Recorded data
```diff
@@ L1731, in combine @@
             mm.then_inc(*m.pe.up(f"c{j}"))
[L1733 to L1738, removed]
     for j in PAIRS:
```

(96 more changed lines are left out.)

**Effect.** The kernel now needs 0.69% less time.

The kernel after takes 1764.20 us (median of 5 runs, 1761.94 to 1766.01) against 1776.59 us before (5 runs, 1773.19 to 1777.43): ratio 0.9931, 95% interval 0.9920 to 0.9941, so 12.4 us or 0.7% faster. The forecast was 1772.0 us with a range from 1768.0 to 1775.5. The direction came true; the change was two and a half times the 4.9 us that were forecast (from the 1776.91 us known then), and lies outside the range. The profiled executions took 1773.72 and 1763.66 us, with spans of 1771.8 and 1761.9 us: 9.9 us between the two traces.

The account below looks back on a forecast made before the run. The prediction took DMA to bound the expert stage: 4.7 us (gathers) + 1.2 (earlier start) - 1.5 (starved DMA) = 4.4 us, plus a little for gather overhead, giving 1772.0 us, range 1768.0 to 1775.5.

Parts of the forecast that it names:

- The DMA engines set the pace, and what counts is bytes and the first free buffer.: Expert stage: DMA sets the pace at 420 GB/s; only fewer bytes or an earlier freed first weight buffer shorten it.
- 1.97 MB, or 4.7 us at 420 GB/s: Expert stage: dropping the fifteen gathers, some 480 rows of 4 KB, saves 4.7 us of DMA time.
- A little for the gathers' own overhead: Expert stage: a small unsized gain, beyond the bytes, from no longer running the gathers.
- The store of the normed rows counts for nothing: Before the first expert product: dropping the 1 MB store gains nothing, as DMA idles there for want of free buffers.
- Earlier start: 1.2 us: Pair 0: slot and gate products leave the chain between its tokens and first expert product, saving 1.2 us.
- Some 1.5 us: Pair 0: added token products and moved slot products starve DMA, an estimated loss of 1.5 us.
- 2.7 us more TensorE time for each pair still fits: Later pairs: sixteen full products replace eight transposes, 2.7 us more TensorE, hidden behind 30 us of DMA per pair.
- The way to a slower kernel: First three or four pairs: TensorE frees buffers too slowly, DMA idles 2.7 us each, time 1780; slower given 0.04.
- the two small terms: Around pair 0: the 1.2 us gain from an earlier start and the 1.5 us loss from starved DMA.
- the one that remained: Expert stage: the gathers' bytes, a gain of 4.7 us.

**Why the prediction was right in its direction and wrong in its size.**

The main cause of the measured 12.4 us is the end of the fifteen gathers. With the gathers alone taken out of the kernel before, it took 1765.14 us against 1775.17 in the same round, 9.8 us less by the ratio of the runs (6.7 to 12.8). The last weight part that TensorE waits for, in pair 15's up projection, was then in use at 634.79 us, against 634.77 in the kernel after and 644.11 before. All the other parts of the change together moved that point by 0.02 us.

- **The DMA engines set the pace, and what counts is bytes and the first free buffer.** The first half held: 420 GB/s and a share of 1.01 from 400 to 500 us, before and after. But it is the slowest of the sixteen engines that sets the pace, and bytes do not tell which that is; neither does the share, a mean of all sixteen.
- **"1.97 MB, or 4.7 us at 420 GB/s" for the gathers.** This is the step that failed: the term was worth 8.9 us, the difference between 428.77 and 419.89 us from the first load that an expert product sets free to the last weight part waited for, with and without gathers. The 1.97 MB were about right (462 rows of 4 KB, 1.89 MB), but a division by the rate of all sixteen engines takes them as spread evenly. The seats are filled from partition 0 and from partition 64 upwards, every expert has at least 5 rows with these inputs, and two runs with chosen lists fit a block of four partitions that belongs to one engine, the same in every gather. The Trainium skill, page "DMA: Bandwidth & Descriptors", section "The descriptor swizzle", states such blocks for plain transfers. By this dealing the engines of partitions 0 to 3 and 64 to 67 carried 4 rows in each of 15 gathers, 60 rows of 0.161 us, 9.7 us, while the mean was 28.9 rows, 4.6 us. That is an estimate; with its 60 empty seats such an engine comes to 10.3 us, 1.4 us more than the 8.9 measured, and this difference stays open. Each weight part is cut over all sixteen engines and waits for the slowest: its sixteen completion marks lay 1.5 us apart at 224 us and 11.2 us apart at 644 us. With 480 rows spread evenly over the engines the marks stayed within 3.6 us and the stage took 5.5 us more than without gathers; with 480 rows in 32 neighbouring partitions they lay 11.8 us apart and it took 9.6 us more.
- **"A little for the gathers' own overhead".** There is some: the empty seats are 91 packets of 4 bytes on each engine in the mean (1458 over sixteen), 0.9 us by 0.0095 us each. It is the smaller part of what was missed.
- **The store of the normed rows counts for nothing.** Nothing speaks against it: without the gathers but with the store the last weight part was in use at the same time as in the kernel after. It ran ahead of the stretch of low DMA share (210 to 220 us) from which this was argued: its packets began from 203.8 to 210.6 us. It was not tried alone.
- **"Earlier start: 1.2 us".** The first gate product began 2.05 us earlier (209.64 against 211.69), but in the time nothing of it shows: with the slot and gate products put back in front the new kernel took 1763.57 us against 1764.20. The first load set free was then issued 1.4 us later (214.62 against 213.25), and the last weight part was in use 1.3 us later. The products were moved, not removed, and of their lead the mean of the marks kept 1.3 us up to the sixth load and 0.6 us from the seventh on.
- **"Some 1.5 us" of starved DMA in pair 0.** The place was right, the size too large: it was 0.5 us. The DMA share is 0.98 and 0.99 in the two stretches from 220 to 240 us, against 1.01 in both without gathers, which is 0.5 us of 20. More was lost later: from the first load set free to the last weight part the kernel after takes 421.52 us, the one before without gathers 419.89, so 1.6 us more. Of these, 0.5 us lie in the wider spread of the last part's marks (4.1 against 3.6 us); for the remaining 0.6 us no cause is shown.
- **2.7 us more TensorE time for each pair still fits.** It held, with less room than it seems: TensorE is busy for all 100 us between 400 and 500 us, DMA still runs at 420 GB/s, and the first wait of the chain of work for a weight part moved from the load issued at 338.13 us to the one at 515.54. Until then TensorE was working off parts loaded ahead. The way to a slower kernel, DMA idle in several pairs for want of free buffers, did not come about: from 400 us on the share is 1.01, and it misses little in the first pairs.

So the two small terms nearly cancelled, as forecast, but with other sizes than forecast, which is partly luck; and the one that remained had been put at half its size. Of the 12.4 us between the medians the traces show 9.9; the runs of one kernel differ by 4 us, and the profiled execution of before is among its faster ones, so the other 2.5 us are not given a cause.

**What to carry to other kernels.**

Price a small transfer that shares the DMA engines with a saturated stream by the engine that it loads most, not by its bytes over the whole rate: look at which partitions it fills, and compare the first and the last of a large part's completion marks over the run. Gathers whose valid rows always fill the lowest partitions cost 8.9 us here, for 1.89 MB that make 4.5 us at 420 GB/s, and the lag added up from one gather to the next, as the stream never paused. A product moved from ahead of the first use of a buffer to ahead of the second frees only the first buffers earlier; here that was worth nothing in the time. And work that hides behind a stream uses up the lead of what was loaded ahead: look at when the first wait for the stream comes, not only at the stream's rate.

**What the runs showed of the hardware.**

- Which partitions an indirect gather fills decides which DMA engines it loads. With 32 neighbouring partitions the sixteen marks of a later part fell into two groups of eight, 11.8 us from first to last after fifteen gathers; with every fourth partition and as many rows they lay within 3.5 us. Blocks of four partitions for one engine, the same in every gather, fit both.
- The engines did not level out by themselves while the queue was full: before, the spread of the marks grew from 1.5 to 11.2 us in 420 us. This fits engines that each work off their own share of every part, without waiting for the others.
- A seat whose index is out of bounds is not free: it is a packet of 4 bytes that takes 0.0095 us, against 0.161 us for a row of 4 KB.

### Task requirements:
When a line in the data contains the string "added", copy that line.

### Worked solution:
- Some 1.5 us: Pair 0: added token products and moved slot products starve DMA, an estimated loss of 1.5 us.
Price a small transfer that shares the DMA engines with a saturated stream by the engine that it loads most, not by its bytes over the whole rate: look at which partitions it fills, and compare the first and the last of a large part's completion marks over the run. Gathers whose valid rows always fill the lowest partitions cost 8.9 us here, for 1.89 MB that make 4.5 us at 420 GB/s, and the lag added up from one gather to the next, as the stream never paused. A product moved from ahead of the first use of a buffer to ahead of the second frees only the first buffers earlier; here that was worth nothing in the time. And work that hides behind a stream uses up the lead of what was loaded ahead: look at when the first wait for the stream comes, not only at the stream's rate.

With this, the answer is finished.